Required work:
Transcribe exactly the lines that fall between the one holding "in exactly 8." and the one holding "DeadlockException: Deadlock detected!", inclusive, from the entries below.

Items from a dataset
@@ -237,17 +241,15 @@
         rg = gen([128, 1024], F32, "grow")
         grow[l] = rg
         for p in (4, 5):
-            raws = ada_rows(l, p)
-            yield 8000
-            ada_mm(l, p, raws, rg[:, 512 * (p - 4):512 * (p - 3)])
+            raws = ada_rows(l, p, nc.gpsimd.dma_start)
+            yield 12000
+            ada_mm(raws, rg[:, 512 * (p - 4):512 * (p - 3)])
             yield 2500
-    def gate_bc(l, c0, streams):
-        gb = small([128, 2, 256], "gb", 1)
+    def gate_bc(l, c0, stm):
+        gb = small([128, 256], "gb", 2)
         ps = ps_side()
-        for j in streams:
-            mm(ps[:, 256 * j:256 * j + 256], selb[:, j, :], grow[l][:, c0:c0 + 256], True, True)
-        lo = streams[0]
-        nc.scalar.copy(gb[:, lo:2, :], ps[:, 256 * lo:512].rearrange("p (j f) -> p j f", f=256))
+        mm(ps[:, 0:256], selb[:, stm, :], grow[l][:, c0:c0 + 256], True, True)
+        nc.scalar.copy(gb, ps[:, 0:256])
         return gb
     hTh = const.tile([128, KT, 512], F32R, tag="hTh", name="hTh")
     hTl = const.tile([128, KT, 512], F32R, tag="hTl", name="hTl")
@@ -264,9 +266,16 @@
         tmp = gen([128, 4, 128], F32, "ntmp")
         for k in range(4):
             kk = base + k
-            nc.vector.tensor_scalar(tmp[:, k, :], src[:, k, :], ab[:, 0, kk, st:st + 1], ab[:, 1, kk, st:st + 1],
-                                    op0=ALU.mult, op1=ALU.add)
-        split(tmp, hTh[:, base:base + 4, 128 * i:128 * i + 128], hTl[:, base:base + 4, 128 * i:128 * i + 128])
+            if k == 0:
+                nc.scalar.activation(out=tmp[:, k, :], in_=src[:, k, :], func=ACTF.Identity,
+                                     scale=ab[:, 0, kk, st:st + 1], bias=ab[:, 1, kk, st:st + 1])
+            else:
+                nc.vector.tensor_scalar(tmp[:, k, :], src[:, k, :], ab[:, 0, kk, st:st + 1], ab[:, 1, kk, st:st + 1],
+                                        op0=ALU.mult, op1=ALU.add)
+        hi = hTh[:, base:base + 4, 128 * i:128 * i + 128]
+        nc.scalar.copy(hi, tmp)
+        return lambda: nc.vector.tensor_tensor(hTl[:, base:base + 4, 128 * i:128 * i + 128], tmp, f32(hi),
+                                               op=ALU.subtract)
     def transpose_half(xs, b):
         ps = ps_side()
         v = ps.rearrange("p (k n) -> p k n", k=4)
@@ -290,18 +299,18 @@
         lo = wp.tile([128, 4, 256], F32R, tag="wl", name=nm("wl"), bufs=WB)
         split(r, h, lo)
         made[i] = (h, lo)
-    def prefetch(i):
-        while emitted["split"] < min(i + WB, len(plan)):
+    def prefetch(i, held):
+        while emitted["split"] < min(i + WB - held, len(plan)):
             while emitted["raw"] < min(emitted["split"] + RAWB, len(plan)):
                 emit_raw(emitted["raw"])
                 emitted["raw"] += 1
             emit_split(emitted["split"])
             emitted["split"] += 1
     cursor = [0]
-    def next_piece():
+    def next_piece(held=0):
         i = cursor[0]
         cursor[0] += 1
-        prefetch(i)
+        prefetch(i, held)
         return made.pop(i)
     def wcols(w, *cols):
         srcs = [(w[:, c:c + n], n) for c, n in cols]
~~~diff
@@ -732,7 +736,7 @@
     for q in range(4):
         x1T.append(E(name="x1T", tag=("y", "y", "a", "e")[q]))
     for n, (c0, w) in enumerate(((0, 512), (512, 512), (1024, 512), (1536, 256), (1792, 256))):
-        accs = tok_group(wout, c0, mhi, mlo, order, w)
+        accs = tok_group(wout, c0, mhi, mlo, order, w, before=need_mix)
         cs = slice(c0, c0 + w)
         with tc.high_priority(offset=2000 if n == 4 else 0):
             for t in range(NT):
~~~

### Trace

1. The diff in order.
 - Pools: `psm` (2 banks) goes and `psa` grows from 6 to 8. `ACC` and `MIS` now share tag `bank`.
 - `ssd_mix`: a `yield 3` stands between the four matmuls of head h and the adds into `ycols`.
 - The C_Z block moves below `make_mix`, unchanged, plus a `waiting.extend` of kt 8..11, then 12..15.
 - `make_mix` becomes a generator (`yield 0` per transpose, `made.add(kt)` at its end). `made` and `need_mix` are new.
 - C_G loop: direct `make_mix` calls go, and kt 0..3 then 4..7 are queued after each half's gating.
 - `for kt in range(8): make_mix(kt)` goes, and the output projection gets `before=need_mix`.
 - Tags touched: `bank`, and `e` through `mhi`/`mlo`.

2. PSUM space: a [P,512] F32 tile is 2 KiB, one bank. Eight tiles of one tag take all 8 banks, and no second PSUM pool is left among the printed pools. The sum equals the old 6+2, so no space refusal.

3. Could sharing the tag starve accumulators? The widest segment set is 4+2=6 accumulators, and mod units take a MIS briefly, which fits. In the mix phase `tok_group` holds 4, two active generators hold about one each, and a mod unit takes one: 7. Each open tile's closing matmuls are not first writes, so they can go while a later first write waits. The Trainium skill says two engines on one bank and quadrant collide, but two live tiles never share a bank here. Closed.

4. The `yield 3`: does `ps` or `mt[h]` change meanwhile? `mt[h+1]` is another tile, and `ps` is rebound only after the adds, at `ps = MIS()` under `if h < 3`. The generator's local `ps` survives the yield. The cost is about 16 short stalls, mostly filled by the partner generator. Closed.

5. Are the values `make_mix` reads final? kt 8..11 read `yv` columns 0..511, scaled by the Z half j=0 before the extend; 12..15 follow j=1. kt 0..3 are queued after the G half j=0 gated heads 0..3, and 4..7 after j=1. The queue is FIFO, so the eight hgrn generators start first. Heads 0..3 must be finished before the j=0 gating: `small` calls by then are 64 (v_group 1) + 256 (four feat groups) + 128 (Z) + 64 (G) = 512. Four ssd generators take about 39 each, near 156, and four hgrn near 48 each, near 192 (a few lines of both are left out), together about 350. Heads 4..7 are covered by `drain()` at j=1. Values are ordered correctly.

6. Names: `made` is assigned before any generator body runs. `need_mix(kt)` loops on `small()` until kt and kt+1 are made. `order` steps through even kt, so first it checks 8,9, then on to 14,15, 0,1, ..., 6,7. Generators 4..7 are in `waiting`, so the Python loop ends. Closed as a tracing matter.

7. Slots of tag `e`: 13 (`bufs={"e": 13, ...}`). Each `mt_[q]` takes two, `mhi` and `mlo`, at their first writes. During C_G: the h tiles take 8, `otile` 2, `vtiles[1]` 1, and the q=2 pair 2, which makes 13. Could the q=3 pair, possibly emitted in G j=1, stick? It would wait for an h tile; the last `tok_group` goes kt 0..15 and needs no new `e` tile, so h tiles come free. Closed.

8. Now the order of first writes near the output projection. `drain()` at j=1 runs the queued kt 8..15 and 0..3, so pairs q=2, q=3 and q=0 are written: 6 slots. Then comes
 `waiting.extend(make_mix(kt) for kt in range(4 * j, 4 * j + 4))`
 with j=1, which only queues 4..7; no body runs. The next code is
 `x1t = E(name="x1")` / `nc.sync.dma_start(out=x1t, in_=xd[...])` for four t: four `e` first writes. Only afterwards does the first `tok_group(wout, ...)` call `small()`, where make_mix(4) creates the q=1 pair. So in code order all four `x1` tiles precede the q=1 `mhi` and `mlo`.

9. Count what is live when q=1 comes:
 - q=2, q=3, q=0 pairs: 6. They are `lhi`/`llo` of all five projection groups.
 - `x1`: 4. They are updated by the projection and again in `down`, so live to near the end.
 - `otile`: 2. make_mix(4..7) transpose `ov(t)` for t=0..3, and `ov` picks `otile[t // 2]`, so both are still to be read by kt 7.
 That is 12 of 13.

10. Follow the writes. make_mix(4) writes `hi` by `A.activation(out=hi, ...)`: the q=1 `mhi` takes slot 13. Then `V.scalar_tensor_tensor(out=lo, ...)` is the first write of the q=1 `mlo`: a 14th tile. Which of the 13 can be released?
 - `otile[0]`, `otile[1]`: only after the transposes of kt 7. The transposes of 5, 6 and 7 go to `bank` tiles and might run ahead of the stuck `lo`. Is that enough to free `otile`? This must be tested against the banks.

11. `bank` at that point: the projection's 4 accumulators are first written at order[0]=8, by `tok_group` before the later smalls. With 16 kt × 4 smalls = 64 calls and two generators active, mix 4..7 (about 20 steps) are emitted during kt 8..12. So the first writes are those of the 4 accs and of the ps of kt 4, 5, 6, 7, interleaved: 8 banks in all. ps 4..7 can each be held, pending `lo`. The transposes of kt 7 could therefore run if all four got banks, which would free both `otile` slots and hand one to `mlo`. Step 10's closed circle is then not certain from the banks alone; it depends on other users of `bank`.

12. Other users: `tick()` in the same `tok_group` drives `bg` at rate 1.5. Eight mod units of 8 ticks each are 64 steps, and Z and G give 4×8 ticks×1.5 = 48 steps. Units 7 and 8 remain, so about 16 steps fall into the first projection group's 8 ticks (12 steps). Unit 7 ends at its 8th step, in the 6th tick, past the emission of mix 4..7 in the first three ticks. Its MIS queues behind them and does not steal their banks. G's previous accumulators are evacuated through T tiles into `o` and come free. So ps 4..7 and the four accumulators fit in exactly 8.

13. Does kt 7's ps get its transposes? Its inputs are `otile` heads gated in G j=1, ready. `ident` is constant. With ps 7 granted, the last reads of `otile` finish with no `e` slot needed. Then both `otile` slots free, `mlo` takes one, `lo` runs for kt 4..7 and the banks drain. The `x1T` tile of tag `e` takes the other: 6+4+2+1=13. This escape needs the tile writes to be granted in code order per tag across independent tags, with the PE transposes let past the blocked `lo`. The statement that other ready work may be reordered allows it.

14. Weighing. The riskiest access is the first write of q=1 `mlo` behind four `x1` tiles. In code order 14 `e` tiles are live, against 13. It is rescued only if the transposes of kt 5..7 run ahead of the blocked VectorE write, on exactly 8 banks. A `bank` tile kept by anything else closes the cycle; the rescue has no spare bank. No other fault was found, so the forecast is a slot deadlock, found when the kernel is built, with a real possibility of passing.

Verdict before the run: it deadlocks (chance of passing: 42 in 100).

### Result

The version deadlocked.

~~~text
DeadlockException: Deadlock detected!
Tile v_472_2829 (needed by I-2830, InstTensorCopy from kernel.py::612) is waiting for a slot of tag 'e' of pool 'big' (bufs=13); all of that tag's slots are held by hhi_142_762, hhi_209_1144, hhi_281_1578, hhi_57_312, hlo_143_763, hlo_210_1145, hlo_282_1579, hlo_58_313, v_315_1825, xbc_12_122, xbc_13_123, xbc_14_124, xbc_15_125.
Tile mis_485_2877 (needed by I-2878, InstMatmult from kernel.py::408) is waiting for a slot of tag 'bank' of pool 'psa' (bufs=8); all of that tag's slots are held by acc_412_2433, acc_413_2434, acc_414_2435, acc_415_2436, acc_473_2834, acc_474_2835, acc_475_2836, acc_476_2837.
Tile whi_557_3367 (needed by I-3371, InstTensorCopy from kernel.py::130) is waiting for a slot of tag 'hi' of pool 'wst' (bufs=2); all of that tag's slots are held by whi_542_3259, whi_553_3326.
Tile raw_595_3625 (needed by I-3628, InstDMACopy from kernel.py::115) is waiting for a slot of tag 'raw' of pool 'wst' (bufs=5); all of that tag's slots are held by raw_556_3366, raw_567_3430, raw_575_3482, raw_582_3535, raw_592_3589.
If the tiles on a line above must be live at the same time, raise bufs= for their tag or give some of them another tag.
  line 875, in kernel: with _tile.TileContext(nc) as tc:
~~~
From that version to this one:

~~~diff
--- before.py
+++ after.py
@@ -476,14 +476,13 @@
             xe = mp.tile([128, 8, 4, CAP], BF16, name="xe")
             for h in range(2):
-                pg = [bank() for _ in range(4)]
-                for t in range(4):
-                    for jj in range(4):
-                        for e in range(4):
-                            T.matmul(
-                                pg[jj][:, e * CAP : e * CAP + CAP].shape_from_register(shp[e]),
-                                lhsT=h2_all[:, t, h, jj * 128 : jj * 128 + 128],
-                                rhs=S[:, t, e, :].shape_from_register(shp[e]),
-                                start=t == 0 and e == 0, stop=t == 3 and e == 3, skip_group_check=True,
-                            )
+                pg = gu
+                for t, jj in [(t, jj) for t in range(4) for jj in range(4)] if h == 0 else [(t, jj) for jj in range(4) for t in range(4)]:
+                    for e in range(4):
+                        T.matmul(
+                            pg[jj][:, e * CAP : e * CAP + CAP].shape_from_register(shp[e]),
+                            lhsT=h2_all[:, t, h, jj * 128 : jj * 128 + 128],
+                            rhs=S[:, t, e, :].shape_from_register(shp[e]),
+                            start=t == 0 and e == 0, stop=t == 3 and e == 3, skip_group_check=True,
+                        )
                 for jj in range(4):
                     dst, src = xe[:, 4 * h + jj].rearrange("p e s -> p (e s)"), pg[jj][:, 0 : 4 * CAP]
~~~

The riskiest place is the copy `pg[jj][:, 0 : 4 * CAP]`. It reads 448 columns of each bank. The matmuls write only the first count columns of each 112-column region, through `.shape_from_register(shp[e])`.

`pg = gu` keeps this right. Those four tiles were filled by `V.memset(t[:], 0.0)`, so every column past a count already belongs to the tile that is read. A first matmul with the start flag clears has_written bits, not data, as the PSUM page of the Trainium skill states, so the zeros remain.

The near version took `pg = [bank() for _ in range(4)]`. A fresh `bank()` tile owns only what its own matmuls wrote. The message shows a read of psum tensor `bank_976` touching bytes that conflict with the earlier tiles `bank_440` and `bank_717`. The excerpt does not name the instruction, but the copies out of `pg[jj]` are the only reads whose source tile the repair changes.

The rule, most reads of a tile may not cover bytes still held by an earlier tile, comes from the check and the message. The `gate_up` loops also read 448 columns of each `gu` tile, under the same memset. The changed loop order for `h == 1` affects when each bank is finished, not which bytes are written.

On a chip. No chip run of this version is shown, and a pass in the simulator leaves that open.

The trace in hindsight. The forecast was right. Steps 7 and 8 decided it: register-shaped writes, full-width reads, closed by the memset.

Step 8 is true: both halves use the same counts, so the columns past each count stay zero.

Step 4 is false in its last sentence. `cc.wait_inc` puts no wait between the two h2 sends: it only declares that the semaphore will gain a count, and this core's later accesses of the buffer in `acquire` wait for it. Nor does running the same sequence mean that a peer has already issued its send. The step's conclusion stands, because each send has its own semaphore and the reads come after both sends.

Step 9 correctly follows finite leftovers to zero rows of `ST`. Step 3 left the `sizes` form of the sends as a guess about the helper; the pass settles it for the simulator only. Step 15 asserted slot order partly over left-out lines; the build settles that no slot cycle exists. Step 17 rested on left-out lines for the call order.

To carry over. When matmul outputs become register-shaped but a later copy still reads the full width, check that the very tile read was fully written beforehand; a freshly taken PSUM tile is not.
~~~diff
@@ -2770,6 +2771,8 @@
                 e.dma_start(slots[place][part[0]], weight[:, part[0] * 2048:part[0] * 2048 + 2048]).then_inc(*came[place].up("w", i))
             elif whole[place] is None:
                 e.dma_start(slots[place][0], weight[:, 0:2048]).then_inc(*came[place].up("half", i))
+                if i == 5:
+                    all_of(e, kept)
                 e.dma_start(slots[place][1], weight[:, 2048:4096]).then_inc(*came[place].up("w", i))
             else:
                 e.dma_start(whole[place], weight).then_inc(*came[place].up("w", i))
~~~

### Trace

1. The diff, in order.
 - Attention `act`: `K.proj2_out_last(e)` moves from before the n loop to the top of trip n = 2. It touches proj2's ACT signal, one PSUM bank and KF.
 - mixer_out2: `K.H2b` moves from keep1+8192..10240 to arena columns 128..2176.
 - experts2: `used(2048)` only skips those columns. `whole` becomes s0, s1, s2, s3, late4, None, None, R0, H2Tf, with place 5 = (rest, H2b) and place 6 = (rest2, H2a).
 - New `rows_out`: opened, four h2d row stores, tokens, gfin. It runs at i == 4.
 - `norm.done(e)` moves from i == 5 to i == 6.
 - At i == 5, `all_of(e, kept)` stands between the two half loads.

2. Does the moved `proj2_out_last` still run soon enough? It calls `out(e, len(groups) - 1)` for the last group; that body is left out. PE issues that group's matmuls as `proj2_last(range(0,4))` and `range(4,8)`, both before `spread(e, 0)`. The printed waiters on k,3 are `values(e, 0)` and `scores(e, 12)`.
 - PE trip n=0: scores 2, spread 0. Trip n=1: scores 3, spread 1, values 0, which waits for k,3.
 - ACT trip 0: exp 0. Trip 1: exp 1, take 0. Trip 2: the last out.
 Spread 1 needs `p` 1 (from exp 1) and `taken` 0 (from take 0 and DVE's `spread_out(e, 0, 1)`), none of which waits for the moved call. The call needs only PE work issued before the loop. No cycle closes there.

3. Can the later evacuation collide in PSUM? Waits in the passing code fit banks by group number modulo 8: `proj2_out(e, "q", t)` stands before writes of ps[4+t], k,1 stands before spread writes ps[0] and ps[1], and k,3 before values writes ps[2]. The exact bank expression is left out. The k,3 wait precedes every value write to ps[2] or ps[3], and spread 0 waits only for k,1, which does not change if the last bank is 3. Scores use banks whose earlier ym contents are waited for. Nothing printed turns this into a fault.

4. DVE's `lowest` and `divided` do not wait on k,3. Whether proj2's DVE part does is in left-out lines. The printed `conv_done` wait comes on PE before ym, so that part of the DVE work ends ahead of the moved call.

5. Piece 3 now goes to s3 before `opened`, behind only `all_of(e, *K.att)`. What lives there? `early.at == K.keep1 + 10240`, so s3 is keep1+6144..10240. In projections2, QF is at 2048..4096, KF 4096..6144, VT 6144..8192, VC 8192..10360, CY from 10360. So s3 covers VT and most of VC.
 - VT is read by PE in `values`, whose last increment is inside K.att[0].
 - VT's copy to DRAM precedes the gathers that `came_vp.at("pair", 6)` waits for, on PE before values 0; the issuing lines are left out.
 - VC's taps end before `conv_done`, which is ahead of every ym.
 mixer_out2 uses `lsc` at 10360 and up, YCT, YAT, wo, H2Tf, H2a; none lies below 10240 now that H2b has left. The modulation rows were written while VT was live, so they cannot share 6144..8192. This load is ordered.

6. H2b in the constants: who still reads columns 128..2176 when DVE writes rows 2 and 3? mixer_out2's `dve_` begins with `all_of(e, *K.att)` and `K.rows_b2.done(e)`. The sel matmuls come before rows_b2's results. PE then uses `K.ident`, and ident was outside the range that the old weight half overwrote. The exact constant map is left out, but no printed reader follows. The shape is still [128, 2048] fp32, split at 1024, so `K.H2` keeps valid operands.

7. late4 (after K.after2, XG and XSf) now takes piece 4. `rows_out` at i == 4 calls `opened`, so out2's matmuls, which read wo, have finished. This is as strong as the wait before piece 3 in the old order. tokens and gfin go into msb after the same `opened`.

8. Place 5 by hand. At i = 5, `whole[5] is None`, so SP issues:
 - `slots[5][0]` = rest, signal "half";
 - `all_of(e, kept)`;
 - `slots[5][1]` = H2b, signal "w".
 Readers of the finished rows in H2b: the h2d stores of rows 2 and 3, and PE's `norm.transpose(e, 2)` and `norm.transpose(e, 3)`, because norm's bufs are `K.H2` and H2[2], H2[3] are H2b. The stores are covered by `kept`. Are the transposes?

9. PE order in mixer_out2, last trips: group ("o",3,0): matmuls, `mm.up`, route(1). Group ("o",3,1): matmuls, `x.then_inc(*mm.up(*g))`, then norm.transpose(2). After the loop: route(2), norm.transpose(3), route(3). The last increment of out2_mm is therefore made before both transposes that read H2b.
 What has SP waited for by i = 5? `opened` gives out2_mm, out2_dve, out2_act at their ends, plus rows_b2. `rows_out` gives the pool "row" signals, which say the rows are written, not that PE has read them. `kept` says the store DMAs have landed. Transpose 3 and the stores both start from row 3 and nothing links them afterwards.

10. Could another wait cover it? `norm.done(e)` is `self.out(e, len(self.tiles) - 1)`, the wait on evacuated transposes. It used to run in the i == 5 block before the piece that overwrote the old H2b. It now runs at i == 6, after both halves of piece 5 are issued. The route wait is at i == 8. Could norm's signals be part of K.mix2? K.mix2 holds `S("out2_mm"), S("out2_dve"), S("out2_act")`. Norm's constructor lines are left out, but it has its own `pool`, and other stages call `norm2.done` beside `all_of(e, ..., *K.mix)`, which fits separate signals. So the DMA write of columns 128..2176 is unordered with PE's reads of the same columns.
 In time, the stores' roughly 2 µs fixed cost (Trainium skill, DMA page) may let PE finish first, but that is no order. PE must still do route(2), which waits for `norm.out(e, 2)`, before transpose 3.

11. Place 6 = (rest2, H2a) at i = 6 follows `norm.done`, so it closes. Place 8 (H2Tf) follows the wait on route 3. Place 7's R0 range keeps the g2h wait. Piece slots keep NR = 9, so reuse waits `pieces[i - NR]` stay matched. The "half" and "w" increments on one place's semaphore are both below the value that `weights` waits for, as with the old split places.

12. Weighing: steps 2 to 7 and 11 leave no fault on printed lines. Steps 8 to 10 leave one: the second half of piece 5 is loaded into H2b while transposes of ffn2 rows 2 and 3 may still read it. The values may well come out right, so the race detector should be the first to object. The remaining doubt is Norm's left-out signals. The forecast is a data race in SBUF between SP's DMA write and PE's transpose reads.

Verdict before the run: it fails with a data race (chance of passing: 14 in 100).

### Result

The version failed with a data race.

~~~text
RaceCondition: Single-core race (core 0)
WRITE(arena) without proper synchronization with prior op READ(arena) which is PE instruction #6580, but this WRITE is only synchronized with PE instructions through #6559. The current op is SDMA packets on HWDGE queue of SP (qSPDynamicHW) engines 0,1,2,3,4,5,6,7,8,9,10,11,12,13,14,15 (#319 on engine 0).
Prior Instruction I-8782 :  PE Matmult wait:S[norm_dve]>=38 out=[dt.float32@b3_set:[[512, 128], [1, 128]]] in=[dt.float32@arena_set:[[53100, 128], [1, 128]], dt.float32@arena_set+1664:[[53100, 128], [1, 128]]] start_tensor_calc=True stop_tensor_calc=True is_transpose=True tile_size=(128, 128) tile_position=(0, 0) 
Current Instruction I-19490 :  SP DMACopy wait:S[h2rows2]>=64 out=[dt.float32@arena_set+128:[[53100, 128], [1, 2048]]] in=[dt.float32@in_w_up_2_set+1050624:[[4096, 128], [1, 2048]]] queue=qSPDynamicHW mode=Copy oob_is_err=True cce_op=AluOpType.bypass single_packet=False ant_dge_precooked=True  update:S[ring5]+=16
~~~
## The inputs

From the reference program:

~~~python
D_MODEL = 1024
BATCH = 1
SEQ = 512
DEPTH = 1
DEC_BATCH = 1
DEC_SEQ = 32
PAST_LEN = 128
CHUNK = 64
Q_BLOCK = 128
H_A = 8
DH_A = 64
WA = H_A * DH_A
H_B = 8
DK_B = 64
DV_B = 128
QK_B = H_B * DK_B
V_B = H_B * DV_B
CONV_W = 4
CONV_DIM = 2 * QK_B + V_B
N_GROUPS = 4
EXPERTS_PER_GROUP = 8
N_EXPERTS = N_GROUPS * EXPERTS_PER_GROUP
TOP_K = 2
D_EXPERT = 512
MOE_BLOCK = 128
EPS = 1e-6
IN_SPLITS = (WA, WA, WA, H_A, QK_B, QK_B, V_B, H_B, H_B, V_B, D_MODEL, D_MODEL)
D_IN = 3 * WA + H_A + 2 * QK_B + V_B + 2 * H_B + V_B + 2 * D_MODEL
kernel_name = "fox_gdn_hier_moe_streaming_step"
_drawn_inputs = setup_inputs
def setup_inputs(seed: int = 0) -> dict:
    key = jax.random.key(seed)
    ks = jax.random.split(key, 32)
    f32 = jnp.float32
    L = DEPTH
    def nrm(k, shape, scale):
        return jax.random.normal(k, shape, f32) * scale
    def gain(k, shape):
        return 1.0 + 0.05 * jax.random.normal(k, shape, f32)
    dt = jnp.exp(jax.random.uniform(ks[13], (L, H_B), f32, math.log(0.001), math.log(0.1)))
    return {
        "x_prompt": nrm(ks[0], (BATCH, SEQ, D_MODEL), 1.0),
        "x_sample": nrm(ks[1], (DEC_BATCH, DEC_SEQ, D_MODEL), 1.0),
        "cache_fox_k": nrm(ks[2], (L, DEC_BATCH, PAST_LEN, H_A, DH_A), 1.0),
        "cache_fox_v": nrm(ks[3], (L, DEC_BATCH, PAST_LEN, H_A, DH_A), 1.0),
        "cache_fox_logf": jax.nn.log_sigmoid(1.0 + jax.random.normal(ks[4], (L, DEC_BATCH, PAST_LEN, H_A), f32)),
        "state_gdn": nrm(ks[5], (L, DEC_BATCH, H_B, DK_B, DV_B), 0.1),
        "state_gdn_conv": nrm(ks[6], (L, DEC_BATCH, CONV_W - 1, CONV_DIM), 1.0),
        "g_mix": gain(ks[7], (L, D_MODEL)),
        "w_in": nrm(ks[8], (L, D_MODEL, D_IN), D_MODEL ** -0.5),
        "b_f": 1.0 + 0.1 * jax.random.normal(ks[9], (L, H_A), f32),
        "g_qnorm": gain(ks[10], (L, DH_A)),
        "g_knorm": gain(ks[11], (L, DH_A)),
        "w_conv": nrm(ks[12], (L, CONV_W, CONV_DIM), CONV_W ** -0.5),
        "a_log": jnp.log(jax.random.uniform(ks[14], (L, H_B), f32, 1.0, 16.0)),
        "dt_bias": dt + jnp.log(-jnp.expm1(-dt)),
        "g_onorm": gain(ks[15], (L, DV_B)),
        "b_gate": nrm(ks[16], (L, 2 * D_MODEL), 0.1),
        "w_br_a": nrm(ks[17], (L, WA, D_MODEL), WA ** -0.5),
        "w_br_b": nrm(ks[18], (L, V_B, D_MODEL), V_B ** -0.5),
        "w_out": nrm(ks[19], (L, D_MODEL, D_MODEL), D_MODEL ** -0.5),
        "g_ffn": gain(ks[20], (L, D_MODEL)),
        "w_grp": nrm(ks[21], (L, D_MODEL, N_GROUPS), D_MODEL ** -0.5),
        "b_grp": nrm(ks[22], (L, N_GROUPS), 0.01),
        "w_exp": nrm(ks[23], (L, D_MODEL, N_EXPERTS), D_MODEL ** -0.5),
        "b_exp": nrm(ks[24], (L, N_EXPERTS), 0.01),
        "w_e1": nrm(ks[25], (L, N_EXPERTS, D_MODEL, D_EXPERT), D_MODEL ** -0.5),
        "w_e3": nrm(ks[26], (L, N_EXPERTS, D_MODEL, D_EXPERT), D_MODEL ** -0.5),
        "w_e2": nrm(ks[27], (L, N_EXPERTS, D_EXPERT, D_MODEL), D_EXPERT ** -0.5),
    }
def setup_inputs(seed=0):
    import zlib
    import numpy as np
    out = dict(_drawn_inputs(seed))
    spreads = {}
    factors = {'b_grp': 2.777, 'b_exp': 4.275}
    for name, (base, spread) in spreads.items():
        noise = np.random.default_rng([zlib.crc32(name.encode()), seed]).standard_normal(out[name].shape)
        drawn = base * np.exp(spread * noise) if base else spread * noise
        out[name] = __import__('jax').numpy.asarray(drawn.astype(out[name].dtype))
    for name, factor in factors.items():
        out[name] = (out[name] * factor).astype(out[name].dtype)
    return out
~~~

Solved exercise:
12. Other users: `tick()` in the same `tok_group` drives `bg` at rate 1.5. Eight mod units of 8 ticks each are 64 steps, and Z and G give 4×8 ticks×1.5 = 48 steps. Units 7 and 8 remain, so about 16 steps fall into the first projection group's 8 ticks (12 steps). Unit 7 ends at its 8th step, in the 6th tick, past the emission of mix 4..7 in the first three ticks. Its MIS queues behind them and does not steal their banks. G's previous accumulators are evacuated through T tiles into `o` and come free. So ps 4..7 and the four accumulators fit in exactly 8.

13. Does kt 7's ps get its transposes? Its inputs are `otile` heads gated in G j=1, ready. `ident` is constant. With ps 7 granted, the last reads of `otile` finish with no `e` slot needed. Then both `otile` slots free, `mlo` takes one, `lo` runs for kt 4..7 and the banks drain. The `x1T` tile of tag `e` takes the other: 6+4+2+1=13. This escape needs the tile writes to be granted in code order per tag across independent tags, with the PE transposes let past the blocked `lo`. The statement that other ready work may be reordered allows it.

14. Weighing. The riskiest access is the first write of q=1 `mlo` behind four `x1` tiles. In code order 14 `e` tiles are live, against 13. It is rescued only if the transposes of kt 5..7 run ahead of the blocked VectorE write, on exactly 8 banks. A `bank` tile kept by anything else closes the cycle; the rescue has no spare bank. No other fault was found, so the forecast is a slot deadlock, found when the kernel is built, with a real possibility of passing.

Verdict before the run: it deadlocks (chance of passing: 42 in 100).

### Result

The version deadlocked.

~~~text
DeadlockException: Deadlock detected!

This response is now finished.